Extracted data:

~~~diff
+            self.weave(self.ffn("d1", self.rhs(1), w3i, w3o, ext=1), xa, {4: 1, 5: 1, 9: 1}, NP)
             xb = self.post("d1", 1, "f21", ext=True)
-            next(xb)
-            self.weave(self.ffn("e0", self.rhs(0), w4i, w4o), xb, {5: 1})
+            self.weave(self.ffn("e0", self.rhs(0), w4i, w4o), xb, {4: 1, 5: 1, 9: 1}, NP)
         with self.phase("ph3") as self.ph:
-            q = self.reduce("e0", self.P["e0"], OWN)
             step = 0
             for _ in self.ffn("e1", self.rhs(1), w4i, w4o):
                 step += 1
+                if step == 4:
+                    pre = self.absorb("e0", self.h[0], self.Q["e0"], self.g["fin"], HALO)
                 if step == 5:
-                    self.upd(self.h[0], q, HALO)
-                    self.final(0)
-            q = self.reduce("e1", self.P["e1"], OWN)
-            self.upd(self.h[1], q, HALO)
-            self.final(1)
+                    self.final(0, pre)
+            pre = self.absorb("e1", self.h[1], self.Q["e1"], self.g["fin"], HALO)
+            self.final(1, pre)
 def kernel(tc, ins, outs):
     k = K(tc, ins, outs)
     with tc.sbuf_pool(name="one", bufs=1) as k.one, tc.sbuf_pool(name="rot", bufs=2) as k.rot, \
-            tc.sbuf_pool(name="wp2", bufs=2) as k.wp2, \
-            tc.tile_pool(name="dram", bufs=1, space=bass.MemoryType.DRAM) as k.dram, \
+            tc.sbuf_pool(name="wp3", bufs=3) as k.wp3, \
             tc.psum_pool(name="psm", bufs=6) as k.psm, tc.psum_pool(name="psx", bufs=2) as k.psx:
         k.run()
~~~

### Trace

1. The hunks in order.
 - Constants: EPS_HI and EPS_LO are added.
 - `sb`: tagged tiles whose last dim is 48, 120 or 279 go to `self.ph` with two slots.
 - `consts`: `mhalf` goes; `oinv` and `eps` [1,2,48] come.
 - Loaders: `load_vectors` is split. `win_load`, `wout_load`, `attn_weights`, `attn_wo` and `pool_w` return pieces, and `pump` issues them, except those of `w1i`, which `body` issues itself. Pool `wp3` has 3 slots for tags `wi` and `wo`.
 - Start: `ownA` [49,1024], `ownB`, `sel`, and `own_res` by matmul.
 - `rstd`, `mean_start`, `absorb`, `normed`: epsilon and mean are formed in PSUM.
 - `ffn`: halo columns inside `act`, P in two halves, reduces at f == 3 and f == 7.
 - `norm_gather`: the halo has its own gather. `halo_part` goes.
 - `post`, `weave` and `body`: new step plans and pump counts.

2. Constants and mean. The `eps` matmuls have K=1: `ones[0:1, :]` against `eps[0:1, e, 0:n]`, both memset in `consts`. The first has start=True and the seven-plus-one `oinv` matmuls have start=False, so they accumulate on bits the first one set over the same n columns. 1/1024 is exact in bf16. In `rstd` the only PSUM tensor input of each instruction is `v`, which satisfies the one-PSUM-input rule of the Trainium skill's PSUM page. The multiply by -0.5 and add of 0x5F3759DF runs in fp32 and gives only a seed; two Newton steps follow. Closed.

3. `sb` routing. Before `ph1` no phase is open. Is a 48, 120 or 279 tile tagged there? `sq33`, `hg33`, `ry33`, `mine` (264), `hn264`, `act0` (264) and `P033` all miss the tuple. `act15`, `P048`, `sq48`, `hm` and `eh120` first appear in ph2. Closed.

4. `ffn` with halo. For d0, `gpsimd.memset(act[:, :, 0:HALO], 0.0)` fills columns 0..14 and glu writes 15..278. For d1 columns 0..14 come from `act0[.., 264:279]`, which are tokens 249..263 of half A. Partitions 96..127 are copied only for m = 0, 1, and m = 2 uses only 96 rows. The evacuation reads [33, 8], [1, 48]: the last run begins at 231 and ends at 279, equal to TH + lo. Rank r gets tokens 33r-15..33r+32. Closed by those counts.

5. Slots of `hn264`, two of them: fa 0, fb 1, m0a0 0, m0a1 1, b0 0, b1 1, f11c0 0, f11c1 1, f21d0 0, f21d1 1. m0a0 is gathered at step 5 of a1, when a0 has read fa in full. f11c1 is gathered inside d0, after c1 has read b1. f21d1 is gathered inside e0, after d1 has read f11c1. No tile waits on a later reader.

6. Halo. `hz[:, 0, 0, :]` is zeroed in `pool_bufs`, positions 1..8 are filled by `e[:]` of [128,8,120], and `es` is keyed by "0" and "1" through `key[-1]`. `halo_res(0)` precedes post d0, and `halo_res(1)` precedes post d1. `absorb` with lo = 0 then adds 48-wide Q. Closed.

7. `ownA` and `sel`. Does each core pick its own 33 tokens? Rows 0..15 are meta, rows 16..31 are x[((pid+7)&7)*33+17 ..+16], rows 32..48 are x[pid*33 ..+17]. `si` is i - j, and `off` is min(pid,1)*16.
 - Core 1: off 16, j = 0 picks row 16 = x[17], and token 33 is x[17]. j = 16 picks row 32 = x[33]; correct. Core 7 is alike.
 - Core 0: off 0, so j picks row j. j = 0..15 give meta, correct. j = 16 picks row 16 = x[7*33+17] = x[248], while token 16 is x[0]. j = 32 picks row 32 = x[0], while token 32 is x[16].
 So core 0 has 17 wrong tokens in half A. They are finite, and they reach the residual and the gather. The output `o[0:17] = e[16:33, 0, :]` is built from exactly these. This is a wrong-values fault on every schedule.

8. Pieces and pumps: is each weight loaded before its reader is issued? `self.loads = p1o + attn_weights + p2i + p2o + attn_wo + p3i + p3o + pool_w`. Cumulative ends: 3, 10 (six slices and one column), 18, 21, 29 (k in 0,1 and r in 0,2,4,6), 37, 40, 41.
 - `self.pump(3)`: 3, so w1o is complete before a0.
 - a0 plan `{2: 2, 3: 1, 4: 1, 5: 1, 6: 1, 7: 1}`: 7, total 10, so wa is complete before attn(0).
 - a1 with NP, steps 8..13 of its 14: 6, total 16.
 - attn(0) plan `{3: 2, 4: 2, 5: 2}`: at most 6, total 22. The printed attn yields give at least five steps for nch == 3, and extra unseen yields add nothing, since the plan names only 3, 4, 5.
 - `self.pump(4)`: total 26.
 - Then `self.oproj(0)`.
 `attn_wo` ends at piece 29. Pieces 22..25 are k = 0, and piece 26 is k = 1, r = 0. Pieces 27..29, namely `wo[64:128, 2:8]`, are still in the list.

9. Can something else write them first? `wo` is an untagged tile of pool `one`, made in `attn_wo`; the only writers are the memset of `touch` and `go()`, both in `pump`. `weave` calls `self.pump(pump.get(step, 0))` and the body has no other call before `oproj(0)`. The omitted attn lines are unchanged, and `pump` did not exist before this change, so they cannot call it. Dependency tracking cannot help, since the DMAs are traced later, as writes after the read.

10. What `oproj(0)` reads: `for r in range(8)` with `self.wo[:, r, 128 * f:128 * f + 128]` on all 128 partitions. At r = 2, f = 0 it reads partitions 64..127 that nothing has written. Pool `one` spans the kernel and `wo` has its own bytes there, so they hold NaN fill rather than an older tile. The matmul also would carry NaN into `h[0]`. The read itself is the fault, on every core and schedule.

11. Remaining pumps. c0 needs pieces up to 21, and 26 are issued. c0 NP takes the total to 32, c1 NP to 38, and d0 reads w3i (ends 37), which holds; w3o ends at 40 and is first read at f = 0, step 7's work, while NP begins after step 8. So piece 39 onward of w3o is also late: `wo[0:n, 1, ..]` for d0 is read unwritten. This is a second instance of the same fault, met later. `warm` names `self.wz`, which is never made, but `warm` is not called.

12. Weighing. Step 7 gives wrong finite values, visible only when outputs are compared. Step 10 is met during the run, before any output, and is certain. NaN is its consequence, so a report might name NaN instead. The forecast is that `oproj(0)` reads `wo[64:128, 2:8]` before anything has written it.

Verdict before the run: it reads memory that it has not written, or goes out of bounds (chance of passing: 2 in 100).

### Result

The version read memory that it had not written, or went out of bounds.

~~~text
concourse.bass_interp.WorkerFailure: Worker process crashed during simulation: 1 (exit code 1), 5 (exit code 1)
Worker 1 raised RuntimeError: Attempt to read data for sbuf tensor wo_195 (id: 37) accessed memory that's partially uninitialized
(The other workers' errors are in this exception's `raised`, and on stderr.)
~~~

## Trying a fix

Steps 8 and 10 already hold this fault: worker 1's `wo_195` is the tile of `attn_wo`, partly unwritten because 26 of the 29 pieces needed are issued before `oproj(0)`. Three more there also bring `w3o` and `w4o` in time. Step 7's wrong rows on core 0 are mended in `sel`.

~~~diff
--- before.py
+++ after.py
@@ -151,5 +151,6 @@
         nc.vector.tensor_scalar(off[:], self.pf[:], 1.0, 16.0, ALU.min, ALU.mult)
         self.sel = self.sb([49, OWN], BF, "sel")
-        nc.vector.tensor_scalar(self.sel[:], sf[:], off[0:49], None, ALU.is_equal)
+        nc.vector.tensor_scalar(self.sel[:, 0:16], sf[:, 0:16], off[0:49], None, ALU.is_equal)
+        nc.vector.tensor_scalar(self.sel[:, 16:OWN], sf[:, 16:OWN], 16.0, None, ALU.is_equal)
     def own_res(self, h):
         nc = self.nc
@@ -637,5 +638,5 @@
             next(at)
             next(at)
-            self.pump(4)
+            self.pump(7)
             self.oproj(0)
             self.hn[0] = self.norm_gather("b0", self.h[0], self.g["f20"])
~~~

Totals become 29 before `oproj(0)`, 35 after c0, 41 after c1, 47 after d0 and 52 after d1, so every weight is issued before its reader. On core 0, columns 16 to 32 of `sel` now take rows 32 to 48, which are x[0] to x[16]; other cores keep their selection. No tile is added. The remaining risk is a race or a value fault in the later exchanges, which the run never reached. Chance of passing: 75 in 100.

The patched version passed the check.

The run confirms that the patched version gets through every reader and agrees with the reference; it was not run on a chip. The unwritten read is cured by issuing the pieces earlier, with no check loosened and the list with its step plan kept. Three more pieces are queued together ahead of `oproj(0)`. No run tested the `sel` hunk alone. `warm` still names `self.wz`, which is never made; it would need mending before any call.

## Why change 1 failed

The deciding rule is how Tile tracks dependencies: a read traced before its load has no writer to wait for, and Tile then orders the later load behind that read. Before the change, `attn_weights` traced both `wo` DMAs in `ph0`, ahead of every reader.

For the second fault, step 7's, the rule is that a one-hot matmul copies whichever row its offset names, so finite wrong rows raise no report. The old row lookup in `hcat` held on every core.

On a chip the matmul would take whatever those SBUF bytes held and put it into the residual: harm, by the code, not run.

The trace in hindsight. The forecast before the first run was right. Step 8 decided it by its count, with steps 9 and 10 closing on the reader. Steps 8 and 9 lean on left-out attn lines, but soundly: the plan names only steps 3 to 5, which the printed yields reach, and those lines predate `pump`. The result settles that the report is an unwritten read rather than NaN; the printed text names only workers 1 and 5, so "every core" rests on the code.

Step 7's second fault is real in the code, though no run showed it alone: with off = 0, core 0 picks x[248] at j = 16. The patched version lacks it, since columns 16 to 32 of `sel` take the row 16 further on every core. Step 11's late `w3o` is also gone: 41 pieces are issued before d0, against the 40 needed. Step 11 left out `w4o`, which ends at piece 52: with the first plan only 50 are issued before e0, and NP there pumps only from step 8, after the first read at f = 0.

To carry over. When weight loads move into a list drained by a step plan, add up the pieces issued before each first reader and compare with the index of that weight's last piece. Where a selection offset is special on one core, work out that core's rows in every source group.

Exercise directions:
Beginning with the line containing "- a1 with NP, steps" and ending with the line containing "12. Weighing. Step", extract those lines exactly from the listing above, and only those.

Task result:
 - a1 with NP, steps 8..13 of its 14: 6, total 16.
 - attn(0) plan `{3: 2, 4: 2, 5: 2}`: at most 6, total 22. The printed attn yields give at least five steps for nch == 3, and extra unseen yields add nothing, since the plan names only 3, 4, 5.
 - `self.pump(4)`: total 26.
 - Then `self.oproj(0)`.
 `attn_wo` ends at piece 29. Pieces 22..25 are k = 0, and piece 26 is k = 1, r = 0. Pieces 27..29, namely `wo[64:128, 2:8]`, are still in the list.

9. Can something else write them first? `wo` is an untagged tile of pool `one`, made in `attn_wo`; the only writers are the memset of `touch` and `go()`, both in `pump`. `weave` calls `self.pump(pump.get(step, 0))` and the body has no other call before `oproj(0)`. The omitted attn lines are unchanged, and `pump` did not exist before this change, so they cannot call it. Dependency tracking cannot help, since the DMAs are traced later, as writes after the read.

10. What `oproj(0)` reads: `for r in range(8)` with `self.wo[:, r, 128 * f:128 * f + 128]` on all 128 partitions. At r = 2, f = 0 it reads partitions 64..127 that nothing has written. Pool `one` spans the kernel and `wo` has its own bytes there, so they hold NaN fill rather than an older tile. The matmul also would carry NaN into `h[0]`. The read itself is the fault, on every core and schedule.

11. Remaining pumps. c0 needs pieces up to 21, and 26 are issued. c0 NP takes the total to 32, c1 NP to 38, and d0 reads w3i (ends 37), which holds; w3o ends at 40 and is first read at f = 0, step 7's work, while NP begins after step 8. So piece 39 onward of w3o is also late: `wo[0:n, 1, ..]` for d0 is read unwritten. This is a second instance of the same fault, met later. `warm` names `self.wz`, which is never made, but `warm` is not called.

12. Weighing. Step 7 gives wrong finite values, visible only when outputs are compared. Step 10 is met during the run, before any output, and is certain. NaN is its consequence, so a report might name NaN instead. The forecast is that `oproj(0)` reads `wo[64:128, 2:8]` before anything has written it.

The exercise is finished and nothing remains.